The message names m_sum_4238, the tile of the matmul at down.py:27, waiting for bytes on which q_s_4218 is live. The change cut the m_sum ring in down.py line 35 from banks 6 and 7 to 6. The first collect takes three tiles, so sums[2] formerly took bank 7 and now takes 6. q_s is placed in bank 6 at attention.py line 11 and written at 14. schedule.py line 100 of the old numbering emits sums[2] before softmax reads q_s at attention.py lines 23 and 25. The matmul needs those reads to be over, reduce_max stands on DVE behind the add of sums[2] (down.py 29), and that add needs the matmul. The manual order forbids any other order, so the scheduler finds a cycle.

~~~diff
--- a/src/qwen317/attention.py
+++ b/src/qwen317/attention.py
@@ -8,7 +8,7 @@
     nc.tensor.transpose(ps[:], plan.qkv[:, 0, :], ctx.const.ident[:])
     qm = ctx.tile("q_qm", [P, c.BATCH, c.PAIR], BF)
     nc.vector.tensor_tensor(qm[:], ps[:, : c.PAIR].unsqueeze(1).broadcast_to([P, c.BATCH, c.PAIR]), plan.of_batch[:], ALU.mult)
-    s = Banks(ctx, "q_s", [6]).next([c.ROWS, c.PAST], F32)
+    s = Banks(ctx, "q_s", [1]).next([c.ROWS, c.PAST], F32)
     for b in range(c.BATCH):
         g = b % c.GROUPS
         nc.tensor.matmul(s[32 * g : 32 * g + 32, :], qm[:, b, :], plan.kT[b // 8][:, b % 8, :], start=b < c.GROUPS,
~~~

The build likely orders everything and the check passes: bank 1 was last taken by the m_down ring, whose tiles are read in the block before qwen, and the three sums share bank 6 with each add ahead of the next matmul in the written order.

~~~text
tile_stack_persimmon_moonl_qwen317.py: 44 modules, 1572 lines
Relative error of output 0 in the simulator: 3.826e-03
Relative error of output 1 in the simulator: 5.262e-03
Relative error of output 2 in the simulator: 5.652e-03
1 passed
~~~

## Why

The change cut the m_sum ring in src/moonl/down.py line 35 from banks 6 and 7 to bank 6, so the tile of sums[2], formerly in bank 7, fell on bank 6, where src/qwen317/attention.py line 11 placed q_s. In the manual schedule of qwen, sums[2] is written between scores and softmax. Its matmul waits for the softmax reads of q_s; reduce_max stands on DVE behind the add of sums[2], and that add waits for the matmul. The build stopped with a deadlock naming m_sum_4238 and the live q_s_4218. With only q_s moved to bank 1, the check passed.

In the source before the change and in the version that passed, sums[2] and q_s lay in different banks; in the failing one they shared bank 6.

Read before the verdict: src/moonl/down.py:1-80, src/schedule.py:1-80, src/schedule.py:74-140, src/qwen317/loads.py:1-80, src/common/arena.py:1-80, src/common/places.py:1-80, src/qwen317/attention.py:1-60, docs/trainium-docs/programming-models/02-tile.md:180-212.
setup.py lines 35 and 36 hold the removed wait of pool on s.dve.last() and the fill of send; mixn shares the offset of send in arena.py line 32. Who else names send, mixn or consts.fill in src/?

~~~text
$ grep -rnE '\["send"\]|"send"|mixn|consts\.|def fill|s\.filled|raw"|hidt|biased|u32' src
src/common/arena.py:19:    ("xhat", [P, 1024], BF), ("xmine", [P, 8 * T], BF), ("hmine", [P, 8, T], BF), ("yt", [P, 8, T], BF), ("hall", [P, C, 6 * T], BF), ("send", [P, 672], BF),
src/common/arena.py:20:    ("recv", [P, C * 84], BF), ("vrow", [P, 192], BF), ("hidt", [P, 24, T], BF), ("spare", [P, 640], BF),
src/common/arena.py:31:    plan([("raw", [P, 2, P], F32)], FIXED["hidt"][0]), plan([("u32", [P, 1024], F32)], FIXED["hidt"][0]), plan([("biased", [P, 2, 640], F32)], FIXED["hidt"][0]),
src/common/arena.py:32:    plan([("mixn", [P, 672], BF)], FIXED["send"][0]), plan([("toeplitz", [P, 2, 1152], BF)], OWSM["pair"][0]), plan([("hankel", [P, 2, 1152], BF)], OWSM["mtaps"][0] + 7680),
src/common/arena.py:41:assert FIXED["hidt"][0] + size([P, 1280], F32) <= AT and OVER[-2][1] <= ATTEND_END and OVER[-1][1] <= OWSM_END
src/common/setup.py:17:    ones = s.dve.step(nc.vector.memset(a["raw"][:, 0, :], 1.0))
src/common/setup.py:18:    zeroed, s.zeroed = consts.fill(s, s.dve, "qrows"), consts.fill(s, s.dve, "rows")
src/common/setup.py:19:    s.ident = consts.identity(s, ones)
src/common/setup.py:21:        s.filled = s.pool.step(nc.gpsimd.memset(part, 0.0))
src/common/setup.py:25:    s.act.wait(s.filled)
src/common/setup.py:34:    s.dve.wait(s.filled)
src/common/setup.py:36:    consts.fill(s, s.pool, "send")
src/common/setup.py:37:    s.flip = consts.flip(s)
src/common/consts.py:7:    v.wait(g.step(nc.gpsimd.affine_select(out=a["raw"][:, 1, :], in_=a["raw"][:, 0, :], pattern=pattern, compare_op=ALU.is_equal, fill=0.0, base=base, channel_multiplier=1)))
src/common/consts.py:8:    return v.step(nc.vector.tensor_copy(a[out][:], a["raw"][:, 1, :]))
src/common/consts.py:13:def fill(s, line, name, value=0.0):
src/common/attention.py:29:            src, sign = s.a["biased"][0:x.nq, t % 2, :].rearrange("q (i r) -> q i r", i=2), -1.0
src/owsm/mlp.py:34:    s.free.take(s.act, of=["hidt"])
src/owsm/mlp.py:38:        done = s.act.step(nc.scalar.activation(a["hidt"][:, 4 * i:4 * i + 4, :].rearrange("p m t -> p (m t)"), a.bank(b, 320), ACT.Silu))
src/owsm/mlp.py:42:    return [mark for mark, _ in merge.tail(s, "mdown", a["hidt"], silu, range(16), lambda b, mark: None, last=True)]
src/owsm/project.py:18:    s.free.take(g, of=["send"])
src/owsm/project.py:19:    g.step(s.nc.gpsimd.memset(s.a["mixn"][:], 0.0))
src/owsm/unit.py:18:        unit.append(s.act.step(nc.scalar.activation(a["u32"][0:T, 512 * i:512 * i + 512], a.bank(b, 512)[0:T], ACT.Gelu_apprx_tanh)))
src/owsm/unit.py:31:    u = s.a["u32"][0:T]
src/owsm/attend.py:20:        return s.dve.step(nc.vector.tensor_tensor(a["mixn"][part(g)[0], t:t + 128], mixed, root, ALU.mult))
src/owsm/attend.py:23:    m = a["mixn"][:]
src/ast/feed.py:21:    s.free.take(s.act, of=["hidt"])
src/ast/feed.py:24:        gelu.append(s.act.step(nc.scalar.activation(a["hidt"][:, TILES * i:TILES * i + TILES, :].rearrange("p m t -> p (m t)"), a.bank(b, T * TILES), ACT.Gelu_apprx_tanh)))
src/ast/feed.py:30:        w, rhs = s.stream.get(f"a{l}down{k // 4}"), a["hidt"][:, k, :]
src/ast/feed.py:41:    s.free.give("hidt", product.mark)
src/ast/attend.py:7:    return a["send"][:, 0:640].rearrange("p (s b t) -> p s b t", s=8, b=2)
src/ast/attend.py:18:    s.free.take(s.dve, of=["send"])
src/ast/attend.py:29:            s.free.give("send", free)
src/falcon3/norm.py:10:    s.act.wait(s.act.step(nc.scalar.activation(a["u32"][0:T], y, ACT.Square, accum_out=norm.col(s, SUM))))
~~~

········

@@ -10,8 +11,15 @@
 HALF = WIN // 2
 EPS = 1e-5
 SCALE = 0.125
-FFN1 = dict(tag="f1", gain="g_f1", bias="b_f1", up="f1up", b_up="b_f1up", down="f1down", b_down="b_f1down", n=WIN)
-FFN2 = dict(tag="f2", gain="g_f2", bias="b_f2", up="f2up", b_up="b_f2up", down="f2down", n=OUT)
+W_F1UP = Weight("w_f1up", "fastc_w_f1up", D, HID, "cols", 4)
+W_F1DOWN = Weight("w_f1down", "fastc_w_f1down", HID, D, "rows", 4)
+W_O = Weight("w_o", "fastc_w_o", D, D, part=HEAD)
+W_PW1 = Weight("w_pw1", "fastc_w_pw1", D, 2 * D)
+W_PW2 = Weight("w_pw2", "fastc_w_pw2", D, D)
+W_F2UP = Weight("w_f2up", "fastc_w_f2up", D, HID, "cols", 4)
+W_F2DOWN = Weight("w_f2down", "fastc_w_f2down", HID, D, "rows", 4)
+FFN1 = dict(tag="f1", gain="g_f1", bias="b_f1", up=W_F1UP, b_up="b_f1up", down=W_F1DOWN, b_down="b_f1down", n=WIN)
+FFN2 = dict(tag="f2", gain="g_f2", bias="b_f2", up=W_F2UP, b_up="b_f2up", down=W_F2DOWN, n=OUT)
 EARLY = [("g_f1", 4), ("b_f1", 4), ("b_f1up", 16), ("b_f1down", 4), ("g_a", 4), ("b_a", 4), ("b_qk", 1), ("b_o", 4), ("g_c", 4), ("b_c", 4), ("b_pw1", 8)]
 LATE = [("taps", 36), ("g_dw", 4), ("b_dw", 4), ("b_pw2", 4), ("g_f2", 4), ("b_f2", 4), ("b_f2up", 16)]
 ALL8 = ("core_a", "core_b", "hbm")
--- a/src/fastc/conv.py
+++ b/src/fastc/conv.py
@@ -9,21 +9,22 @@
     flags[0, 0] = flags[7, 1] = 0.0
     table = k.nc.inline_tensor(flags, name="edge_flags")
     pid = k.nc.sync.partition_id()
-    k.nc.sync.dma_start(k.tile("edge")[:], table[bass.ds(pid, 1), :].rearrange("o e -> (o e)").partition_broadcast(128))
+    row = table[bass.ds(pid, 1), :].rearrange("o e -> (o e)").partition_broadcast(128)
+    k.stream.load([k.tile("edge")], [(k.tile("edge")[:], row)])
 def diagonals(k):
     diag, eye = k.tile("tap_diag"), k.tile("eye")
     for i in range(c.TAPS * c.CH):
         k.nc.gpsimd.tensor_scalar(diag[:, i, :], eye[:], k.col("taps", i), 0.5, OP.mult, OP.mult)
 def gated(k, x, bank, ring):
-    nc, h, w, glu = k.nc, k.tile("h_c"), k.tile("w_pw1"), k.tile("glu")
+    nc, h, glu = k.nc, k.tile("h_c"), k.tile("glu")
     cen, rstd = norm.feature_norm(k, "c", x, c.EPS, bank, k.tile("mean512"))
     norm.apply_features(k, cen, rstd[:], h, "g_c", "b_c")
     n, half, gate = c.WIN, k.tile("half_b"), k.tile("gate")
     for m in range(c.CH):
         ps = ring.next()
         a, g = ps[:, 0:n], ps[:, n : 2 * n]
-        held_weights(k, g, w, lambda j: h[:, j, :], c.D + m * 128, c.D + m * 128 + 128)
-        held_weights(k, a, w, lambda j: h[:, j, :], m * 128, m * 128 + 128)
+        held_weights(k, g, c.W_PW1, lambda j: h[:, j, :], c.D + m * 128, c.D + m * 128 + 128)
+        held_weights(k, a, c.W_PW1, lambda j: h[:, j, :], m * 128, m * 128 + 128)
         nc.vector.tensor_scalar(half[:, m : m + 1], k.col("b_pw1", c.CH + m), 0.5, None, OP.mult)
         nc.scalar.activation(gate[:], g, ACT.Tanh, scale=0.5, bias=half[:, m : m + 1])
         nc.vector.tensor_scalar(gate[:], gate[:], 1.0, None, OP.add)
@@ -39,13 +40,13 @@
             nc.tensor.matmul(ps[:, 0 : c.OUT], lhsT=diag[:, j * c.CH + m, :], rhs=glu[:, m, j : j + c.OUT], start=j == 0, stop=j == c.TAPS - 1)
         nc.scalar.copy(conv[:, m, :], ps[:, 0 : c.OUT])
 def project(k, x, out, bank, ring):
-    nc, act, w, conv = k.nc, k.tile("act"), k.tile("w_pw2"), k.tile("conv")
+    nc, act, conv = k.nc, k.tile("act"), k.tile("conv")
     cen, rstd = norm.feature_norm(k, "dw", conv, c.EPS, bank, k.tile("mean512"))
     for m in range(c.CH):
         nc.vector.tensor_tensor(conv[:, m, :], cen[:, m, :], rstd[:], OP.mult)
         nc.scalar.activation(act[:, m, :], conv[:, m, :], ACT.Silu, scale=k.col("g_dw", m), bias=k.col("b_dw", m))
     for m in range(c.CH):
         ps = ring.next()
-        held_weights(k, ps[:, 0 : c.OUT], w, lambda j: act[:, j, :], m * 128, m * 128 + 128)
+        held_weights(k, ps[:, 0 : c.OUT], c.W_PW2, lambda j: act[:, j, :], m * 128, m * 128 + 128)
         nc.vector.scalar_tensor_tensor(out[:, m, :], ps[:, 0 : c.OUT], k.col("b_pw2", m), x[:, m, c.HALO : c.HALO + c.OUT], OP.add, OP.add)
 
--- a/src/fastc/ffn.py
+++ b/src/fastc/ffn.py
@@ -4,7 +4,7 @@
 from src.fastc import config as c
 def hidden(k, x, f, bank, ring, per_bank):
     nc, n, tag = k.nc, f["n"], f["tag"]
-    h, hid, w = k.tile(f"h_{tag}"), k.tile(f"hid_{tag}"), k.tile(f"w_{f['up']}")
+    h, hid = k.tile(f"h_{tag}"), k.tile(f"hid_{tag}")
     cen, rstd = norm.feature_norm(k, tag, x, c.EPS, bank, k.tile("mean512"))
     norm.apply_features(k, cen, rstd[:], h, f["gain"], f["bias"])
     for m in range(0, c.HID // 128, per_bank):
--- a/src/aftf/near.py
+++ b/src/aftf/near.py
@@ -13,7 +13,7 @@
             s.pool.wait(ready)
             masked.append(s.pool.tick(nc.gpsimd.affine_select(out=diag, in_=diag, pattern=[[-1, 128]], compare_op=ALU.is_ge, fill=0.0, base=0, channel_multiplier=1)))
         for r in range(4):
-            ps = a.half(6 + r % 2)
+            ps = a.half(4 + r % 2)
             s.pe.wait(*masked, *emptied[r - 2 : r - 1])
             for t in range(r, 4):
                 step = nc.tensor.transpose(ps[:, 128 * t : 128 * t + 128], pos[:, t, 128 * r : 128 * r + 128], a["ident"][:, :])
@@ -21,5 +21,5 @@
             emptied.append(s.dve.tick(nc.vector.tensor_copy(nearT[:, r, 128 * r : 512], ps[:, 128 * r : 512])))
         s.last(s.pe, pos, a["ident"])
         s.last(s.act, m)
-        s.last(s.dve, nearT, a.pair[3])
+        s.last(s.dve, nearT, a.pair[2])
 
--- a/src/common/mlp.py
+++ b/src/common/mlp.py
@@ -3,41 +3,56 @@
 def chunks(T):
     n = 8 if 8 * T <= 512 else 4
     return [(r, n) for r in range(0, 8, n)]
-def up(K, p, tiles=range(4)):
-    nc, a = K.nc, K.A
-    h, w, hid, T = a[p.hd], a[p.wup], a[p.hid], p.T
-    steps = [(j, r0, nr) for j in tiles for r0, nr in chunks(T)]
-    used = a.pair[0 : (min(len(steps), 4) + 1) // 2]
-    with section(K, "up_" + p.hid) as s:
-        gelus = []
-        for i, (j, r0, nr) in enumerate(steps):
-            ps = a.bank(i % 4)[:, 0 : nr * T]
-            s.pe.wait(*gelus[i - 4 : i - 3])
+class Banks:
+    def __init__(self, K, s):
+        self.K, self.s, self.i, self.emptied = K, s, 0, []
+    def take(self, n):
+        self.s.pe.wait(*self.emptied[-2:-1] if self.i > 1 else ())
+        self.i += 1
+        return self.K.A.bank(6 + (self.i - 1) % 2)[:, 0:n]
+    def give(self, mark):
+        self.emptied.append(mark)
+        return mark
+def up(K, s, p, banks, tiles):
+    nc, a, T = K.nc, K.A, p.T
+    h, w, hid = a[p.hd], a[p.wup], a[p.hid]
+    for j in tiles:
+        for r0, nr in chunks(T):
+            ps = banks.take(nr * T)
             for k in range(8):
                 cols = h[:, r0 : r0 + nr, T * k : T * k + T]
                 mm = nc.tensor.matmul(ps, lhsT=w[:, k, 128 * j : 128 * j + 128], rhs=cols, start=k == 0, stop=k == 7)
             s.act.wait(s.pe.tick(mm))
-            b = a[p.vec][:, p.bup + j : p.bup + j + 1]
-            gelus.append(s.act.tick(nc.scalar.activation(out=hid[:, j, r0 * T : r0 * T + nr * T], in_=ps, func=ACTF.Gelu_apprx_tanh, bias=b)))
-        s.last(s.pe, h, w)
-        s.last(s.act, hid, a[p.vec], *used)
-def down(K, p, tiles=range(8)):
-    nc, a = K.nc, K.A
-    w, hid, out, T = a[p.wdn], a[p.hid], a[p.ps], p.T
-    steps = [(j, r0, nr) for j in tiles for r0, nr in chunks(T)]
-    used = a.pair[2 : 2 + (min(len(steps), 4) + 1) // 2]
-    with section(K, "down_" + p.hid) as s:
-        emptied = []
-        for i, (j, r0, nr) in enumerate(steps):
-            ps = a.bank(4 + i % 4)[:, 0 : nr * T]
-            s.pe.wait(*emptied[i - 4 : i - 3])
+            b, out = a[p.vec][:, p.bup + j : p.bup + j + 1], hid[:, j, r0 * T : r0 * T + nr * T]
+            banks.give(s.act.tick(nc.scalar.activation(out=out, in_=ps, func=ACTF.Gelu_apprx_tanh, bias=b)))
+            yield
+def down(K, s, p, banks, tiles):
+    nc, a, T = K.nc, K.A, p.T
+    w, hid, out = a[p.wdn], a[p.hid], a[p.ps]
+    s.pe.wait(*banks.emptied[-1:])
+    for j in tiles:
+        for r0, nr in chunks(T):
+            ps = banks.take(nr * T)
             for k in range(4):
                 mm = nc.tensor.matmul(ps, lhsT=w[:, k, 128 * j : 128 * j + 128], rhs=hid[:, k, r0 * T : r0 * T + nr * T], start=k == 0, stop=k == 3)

········

Problem:
Take every line from the data above that holds "error" and copy it out.

Task solution:
Relative error of output 0 in the simulator: 3.826e-03
Relative error of output 1 in the simulator: 5.262e-03
Relative error of output 2 in the simulator: 5.652e-03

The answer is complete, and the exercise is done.